### Work instructions
Repeat each record word for word.

### Available records

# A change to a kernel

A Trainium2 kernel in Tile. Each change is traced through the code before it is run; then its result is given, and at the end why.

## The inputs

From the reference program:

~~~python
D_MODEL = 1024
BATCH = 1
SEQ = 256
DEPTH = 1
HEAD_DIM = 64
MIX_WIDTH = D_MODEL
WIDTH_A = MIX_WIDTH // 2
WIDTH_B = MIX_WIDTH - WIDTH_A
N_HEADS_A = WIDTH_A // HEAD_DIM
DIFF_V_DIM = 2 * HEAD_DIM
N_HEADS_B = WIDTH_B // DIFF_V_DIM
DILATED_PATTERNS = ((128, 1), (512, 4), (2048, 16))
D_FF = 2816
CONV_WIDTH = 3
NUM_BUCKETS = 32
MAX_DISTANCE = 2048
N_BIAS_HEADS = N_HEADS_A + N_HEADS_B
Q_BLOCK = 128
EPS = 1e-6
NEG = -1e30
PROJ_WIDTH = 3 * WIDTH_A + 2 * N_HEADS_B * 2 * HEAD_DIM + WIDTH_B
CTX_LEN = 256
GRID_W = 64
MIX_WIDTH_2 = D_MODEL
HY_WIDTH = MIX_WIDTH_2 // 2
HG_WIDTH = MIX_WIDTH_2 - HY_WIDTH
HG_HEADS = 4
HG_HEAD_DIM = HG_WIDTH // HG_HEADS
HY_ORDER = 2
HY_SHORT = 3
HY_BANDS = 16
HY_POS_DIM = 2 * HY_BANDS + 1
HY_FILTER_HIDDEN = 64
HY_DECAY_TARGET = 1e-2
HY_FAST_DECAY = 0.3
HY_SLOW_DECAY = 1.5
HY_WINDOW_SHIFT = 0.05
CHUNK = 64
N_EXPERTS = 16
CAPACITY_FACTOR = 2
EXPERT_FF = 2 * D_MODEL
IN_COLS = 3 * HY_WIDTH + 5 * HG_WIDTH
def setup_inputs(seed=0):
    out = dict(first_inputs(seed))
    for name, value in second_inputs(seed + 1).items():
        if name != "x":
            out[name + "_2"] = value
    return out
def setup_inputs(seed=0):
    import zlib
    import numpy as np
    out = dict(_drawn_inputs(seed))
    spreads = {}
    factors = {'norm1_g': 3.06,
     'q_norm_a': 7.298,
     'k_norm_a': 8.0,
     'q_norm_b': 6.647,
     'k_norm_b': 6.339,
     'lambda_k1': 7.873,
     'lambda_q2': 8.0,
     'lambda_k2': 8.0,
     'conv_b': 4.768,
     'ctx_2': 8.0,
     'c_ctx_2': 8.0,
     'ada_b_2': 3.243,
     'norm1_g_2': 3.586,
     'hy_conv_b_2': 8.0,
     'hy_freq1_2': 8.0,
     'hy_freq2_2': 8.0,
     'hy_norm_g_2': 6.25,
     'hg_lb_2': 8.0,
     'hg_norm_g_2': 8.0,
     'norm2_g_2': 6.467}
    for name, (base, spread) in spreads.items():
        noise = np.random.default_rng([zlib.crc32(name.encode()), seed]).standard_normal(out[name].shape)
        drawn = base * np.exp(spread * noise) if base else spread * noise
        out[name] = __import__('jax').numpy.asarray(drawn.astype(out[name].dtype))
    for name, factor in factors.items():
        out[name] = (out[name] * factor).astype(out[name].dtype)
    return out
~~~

### Answer below
# A change to a kernel

A Trainium2 kernel in Tile. Each change is traced through the code before it is run; then its result is given, and at the end why.

## The inputs

From the reference program:

~~~python
D_MODEL = 1024
BATCH = 1
SEQ = 256
DEPTH = 1
HEAD_DIM = 64
MIX_WIDTH = D_MODEL
WIDTH_A = MIX_WIDTH // 2
WIDTH_B = MIX_WIDTH - WIDTH_A
N_HEADS_A = WIDTH_A // HEAD_DIM
DIFF_V_DIM = 2 * HEAD_DIM
N_HEADS_B = WIDTH_B // DIFF_V_DIM
DILATED_PATTERNS = ((128, 1), (512, 4), (2048, 16))
D_FF = 2816
CONV_WIDTH = 3
NUM_BUCKETS = 32
MAX_DISTANCE = 2048
N_BIAS_HEADS = N_HEADS_A + N_HEADS_B
Q_BLOCK = 128
EPS = 1e-6
NEG = -1e30
PROJ_WIDTH = 3 * WIDTH_A + 2 * N_HEADS_B * 2 * HEAD_DIM + WIDTH_B
CTX_LEN = 256
GRID_W = 64
MIX_WIDTH_2 = D_MODEL
HY_WIDTH = MIX_WIDTH_2 // 2
HG_WIDTH = MIX_WIDTH_2 - HY_WIDTH
HG_HEADS = 4
HG_HEAD_DIM = HG_WIDTH // HG_HEADS
HY_ORDER = 2
HY_SHORT = 3
HY_BANDS = 16
HY_POS_DIM = 2 * HY_BANDS + 1
HY_FILTER_HIDDEN = 64
HY_DECAY_TARGET = 1e-2
HY_FAST_DECAY = 0.3
HY_SLOW_DECAY = 1.5
HY_WINDOW_SHIFT = 0.05
CHUNK = 64
N_EXPERTS = 16
CAPACITY_FACTOR = 2
EXPERT_FF = 2 * D_MODEL
IN_COLS = 3 * HY_WIDTH + 5 * HG_WIDTH
def setup_inputs(seed=0):
    out = dict(first_inputs(seed))
    for name, value in second_inputs(seed + 1).items():
        if name != "x":
            out[name + "_2"] = value
    return out
def setup_inputs(seed=0):
    import zlib
    import numpy as np
    out = dict(_drawn_inputs(seed))
    spreads = {}
    factors = {'norm1_g': 3.06,
     'q_norm_a': 7.298,
     'k_norm_a': 8.0,
     'q_norm_b': 6.647,
     'k_norm_b': 6.339,
     'lambda_k1': 7.873,
     'lambda_q2': 8.0,
     'lambda_k2': 8.0,
     'conv_b': 4.768,
     'ctx_2': 8.0,
     'c_ctx_2': 8.0,
     'ada_b_2': 3.243,
     'norm1_g_2': 3.586,
     'hy_conv_b_2': 8.0,
     'hy_freq1_2': 8.0,
     'hy_freq2_2': 8.0,
     'hy_norm_g_2': 6.25,
     'hg_lb_2': 8.0,
     'hg_norm_g_2': 8.0,
     'norm2_g_2': 6.467}
    for name, (base, spread) in spreads.items():
        noise = np.random.default_rng([zlib.crc32(name.encode()), seed]).standard_normal(out[name].shape)
        drawn = base * np.exp(spread * noise) if base else spread * noise
        out[name] = __import__('jax').numpy.asarray(drawn.astype(out[name].dtype))
    for name, factor in factors.items():
        out[name] = (out[name] * factor).astype(out[name].dtype)
    return out
~~~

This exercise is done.